Segment Start: Raw data
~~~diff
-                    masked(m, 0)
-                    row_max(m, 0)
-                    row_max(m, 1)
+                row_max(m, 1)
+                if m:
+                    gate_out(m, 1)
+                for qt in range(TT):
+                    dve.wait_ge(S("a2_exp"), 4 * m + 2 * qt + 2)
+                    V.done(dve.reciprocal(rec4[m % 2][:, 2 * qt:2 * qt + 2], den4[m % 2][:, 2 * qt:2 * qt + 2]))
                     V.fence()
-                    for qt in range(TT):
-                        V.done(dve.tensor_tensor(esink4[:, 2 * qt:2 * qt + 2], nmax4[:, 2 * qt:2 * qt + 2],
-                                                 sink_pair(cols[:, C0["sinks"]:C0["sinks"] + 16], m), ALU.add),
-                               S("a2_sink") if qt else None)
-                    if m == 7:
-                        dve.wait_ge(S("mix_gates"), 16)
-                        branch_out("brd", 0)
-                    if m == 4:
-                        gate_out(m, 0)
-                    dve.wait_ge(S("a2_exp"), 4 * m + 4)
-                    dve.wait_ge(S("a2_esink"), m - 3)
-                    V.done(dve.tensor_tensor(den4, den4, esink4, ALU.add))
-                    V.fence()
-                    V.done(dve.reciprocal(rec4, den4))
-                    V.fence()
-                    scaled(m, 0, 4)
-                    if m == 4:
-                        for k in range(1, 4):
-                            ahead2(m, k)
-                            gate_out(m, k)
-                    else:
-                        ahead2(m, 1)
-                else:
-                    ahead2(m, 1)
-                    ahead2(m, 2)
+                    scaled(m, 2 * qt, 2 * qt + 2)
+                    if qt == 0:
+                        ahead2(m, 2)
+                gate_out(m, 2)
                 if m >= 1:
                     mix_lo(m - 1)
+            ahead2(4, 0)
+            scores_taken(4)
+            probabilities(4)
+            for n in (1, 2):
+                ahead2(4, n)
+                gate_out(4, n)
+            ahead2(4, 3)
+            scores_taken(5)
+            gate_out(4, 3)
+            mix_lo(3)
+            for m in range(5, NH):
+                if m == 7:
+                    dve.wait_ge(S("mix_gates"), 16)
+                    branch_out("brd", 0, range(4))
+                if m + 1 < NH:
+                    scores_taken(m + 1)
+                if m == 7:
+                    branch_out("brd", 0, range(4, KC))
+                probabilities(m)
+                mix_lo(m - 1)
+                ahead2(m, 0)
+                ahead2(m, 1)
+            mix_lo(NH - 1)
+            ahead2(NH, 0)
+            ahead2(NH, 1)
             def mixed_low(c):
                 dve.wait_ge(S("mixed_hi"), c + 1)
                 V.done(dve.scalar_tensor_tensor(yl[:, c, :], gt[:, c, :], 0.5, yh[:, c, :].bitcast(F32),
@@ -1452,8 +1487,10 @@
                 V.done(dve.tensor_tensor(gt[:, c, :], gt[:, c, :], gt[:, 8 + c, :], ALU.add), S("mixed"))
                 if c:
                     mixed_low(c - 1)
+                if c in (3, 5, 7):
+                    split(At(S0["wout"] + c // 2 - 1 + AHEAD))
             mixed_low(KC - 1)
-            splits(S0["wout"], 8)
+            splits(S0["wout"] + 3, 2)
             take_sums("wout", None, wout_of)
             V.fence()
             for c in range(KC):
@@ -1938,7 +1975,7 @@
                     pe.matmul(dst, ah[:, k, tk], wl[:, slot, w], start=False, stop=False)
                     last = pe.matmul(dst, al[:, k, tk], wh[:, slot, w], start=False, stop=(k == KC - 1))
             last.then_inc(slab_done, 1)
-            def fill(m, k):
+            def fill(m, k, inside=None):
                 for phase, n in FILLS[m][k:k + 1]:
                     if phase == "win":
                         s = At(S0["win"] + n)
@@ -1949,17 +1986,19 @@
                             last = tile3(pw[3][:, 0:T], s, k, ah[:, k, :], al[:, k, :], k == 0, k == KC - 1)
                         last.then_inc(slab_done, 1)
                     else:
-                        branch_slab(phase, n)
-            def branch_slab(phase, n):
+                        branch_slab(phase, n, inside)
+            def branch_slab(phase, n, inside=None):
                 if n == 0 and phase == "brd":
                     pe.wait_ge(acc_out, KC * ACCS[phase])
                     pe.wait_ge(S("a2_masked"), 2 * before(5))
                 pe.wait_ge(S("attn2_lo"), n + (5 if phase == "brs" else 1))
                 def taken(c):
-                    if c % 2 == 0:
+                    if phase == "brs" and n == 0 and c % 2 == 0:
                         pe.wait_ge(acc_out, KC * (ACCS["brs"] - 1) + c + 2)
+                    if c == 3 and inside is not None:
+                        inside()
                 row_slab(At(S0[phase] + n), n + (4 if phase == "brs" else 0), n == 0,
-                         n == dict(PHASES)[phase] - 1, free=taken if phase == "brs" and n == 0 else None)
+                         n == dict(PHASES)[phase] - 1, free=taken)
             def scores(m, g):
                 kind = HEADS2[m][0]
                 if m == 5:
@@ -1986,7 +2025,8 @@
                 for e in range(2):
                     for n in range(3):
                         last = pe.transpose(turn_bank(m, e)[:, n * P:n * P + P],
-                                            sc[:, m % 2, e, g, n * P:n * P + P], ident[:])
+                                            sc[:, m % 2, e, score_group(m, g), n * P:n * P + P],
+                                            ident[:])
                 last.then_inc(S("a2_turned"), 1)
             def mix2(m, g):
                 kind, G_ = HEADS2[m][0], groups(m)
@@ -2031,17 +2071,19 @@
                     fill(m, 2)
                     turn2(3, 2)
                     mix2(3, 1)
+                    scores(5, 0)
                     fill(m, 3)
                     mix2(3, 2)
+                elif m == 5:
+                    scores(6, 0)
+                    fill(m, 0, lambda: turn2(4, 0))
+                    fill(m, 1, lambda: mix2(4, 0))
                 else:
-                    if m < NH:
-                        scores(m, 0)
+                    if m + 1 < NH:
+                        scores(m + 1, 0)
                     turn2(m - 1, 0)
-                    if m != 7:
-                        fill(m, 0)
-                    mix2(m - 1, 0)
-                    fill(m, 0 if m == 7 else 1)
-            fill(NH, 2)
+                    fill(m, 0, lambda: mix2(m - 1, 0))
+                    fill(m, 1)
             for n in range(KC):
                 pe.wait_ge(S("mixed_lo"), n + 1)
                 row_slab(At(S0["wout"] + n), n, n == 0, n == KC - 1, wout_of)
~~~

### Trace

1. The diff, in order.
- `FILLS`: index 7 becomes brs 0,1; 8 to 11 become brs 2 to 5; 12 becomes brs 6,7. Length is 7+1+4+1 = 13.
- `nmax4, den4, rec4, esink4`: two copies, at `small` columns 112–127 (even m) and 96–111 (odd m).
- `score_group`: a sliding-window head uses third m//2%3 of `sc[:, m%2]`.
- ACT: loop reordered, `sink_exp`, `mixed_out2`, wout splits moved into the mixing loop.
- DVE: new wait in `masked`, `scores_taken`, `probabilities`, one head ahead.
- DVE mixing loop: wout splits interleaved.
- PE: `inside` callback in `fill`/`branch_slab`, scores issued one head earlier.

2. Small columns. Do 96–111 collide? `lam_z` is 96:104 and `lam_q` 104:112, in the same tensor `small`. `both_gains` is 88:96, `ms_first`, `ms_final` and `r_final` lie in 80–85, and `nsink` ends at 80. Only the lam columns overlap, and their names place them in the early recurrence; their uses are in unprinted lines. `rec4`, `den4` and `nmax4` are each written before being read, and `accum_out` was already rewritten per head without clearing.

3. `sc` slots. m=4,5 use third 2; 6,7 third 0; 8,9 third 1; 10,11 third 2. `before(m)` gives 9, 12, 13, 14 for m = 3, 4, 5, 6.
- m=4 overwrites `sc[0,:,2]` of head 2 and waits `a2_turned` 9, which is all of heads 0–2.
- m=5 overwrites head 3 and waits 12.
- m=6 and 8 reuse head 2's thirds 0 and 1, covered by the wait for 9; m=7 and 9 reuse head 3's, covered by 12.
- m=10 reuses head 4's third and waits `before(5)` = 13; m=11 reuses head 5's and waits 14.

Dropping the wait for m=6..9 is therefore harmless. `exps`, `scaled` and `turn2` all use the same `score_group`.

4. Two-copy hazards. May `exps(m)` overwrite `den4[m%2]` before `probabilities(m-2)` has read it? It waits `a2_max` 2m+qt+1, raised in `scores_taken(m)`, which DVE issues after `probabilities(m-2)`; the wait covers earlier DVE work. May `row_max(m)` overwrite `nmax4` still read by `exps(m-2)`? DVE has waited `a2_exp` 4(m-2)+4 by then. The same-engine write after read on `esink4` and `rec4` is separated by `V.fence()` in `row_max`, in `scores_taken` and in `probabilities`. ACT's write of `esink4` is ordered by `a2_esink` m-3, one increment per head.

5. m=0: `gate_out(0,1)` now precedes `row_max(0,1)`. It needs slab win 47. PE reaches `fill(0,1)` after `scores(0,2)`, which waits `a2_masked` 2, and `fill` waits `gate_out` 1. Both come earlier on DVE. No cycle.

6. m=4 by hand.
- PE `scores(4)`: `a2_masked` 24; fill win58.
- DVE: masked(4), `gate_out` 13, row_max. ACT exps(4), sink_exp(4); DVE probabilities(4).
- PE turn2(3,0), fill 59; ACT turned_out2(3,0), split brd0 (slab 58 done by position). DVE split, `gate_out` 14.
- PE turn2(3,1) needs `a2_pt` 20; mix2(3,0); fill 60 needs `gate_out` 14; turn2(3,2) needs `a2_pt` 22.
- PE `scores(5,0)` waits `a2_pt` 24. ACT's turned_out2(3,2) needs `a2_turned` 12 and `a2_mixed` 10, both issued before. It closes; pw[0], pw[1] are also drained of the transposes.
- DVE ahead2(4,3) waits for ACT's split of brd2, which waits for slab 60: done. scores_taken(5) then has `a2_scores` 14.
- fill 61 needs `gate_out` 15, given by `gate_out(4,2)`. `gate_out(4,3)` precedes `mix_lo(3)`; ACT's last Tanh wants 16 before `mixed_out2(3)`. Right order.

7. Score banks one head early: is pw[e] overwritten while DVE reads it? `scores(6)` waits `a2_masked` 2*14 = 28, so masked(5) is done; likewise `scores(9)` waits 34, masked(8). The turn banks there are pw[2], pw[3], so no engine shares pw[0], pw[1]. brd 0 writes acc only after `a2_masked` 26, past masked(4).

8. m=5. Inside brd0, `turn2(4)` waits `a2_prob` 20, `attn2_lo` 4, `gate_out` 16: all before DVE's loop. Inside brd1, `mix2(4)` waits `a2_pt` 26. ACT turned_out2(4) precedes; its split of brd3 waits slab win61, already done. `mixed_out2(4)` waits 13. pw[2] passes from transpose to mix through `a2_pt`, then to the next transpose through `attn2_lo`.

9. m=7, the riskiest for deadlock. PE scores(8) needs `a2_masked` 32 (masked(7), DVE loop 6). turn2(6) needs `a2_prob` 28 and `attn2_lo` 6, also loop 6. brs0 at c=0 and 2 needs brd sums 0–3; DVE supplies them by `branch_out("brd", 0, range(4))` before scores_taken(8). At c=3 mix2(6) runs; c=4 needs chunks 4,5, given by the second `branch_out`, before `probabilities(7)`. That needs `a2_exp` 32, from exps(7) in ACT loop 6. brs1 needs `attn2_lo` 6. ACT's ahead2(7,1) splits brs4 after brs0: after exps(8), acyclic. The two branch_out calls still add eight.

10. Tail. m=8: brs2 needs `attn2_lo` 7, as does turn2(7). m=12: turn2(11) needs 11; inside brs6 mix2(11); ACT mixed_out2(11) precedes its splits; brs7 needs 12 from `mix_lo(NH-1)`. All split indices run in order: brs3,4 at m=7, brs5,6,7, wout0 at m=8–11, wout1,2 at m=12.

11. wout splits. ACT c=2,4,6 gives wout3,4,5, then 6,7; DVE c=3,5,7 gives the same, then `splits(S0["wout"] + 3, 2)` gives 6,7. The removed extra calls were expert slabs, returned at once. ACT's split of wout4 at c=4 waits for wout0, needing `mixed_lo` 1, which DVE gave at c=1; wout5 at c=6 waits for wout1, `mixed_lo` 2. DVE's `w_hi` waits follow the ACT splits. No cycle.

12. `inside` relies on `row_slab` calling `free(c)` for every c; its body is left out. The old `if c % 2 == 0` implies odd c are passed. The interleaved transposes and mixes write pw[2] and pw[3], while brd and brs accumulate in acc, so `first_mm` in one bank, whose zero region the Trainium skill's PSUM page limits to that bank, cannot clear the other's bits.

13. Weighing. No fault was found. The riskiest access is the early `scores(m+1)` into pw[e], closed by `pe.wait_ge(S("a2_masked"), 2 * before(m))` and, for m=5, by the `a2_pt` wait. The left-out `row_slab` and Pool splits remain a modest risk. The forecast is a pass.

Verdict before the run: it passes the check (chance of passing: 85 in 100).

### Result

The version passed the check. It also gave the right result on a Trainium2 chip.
Segment End: Raw data
** Your goal **
Out of the material above, output word for word the line with "24; fill win58.", the line with "10. Tail. m=8: brs2", and all lines between them, with nothing else.

** Result for this task **
- PE `scores(4)`: `a2_masked` 24; fill win58.
- DVE: masked(4), `gate_out` 13, row_max. ACT exps(4), sink_exp(4); DVE probabilities(4).
- PE turn2(3,0), fill 59; ACT turned_out2(3,0), split brd0 (slab 58 done by position). DVE split, `gate_out` 14.
- PE turn2(3,1) needs `a2_pt` 20; mix2(3,0); fill 60 needs `gate_out` 14; turn2(3,2) needs `a2_pt` 22.
- PE `scores(5,0)` waits `a2_pt` 24. ACT's turned_out2(3,2) needs `a2_turned` 12 and `a2_mixed` 10, both issued before. It closes; pw[0], pw[1] are also drained of the transposes.
- DVE ahead2(4,3) waits for ACT's split of brd2, which waits for slab 60: done. scores_taken(5) then has `a2_scores` 14.
- fill 61 needs `gate_out` 15, given by `gate_out(4,2)`. `gate_out(4,3)` precedes `mix_lo(3)`; ACT's last Tanh wants 16 before `mixed_out2(3)`. Right order.

7. Score banks one head early: is pw[e] overwritten while DVE reads it? `scores(6)` waits `a2_masked` 2*14 = 28, so masked(5) is done; likewise `scores(9)` waits 34, masked(8). The turn banks there are pw[2], pw[3], so no engine shares pw[0], pw[1]. brd 0 writes acc only after `a2_masked` 26, past masked(4).

8. m=5. Inside brd0, `turn2(4)` waits `a2_prob` 20, `attn2_lo` 4, `gate_out` 16: all before DVE's loop. Inside brd1, `mix2(4)` waits `a2_pt` 26. ACT turned_out2(4) precedes; its split of brd3 waits slab win61, already done. `mixed_out2(4)` waits 13. pw[2] passes from transpose to mix through `a2_pt`, then to the next transpose through `attn2_lo`.

9. m=7, the riskiest for deadlock. PE scores(8) needs `a2_masked` 32 (masked(7), DVE loop 6). turn2(6) needs `a2_prob` 28 and `attn2_lo` 6, also loop 6. brs0 at c=0 and 2 needs brd sums 0–3; DVE supplies them by `branch_out("brd", 0, range(4))` before scores_taken(8). At c=3 mix2(6) runs; c=4 needs chunks 4,5, given by the second `branch_out`, before `probabilities(7)`. That needs `a2_exp` 32, from exps(7) in ACT loop 6. brs1 needs `attn2_lo` 6. ACT's ahead2(7,1) splits brs4 after brs0: after exps(8), acyclic. The two branch_out calls still add eight.

10. Tail. m=8: brs2 needs `attn2_lo` 7, as does turn2(7). m=12: turn2(11) needs 11; inside brs6 mix2(11); ACT mixed_out2(11) precedes its splits; brs7 needs 12 from `mix_lo(NH-1)`. All split indices run in order: brs3,4 at m=7, brs5,6,7, wout0 at m=8–11, wout1,2 at m=12.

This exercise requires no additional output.